- REQUIREMENT
Pick each line containing the word "inverts" out of the data below.

Stored dataset items:
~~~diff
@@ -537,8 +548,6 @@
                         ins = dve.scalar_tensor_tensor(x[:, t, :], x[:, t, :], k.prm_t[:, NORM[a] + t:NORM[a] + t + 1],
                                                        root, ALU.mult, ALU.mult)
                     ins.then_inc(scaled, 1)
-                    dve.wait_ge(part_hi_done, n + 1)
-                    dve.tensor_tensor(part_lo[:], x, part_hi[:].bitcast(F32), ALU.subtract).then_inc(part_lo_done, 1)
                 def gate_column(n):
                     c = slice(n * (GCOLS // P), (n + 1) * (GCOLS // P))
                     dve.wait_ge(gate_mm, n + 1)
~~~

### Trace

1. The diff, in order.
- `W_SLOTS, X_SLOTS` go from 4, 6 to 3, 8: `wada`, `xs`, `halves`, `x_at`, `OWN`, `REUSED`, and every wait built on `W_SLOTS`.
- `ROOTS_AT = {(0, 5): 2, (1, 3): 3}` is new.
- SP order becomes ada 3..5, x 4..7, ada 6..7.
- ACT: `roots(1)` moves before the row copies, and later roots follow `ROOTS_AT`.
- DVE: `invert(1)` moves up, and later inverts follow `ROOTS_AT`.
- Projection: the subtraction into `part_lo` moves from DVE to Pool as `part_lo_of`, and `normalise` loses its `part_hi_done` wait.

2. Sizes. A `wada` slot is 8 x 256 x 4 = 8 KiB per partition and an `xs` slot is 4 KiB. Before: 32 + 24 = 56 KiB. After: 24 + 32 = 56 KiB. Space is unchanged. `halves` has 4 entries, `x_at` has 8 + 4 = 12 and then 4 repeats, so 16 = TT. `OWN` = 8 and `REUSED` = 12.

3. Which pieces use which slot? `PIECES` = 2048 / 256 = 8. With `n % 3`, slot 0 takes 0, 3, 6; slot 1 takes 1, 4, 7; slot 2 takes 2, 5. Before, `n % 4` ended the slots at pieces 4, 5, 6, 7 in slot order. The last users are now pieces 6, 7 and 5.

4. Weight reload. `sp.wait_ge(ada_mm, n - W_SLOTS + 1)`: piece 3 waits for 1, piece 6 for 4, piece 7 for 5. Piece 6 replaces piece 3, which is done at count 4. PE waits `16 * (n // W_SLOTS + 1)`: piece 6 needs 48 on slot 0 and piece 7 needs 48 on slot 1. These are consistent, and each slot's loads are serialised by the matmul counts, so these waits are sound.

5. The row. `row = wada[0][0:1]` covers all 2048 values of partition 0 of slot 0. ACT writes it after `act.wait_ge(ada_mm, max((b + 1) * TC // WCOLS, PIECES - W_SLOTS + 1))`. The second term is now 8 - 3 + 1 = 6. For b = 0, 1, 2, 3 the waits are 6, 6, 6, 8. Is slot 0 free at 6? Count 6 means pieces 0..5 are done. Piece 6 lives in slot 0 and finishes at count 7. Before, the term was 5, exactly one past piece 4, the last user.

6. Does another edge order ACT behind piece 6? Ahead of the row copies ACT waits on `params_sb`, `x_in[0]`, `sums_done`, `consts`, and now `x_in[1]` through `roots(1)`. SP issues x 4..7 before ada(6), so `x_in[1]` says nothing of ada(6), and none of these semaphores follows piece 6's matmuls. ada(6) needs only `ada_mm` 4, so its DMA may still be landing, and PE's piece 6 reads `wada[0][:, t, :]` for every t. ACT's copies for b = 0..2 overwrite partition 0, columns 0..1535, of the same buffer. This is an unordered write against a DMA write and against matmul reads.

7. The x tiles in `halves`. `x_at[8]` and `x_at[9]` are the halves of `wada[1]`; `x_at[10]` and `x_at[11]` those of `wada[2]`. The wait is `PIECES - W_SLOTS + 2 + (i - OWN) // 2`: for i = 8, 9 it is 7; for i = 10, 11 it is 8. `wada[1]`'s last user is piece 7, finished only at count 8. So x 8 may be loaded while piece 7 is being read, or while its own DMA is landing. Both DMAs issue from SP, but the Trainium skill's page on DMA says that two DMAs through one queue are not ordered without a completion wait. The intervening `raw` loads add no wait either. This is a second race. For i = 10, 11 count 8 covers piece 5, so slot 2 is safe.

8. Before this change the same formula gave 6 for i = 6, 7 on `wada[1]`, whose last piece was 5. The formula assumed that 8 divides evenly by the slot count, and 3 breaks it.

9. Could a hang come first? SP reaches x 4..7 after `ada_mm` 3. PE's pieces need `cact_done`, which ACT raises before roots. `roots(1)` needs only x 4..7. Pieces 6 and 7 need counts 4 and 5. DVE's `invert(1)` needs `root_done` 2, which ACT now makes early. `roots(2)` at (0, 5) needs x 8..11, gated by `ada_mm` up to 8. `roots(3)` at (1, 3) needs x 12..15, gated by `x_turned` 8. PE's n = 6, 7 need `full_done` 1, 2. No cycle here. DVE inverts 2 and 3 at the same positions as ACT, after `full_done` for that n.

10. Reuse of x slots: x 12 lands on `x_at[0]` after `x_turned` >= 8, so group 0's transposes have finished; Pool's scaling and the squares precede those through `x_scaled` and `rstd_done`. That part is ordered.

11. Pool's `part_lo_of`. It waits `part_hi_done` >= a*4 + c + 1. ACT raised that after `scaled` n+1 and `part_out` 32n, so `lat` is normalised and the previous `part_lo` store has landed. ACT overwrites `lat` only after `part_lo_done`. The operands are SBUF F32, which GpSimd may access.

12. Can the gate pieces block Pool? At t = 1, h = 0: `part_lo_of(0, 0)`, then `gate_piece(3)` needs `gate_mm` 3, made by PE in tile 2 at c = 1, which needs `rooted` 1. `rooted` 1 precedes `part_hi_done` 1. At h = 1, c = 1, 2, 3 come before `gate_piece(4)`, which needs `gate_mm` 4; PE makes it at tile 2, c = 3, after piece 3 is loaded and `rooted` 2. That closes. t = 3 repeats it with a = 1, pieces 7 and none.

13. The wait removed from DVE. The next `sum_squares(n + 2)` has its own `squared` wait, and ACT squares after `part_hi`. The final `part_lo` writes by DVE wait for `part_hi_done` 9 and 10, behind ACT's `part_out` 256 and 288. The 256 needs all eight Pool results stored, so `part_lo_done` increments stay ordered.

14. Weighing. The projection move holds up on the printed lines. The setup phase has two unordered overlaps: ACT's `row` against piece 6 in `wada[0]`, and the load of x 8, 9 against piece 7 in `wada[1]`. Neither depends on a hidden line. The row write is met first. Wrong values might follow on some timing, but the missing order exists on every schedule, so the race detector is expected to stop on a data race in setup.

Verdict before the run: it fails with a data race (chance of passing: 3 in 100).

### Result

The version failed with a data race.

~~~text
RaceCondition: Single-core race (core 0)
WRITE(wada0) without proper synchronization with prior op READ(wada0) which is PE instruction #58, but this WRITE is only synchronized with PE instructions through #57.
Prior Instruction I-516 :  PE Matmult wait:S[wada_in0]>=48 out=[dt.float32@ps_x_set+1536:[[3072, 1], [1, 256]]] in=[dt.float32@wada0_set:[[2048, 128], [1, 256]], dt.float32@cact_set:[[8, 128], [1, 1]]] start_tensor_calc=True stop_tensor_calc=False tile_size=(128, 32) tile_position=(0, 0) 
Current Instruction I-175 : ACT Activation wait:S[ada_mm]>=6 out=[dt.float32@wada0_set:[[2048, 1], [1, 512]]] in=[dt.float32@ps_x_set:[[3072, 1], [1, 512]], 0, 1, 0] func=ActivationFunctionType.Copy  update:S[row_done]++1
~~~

- EXPECTED OUTPUT
- DVE: `invert(1)` moves up, and later inverts follow `ROOTS_AT`.
9. Could a hang come first? SP reaches x 4..7 after `ada_mm` 3. PE's pieces need `cact_done`, which ACT raises before roots. `roots(1)` needs only x 4..7. Pieces 6 and 7 need counts 4 and 5. DVE's `invert(1)` needs `root_done` 2, which ACT now makes early. `roots(2)` at (0, 5) needs x 8..11, gated by `ada_mm` up to 8. `roots(3)` at (1, 3) needs x 12..15, gated by `x_turned` 8. PE's n = 6, 7 need `full_done` 1, 2. No cycle here. DVE inverts 2 and 3 at the same positions as ACT, after `full_done` for that n.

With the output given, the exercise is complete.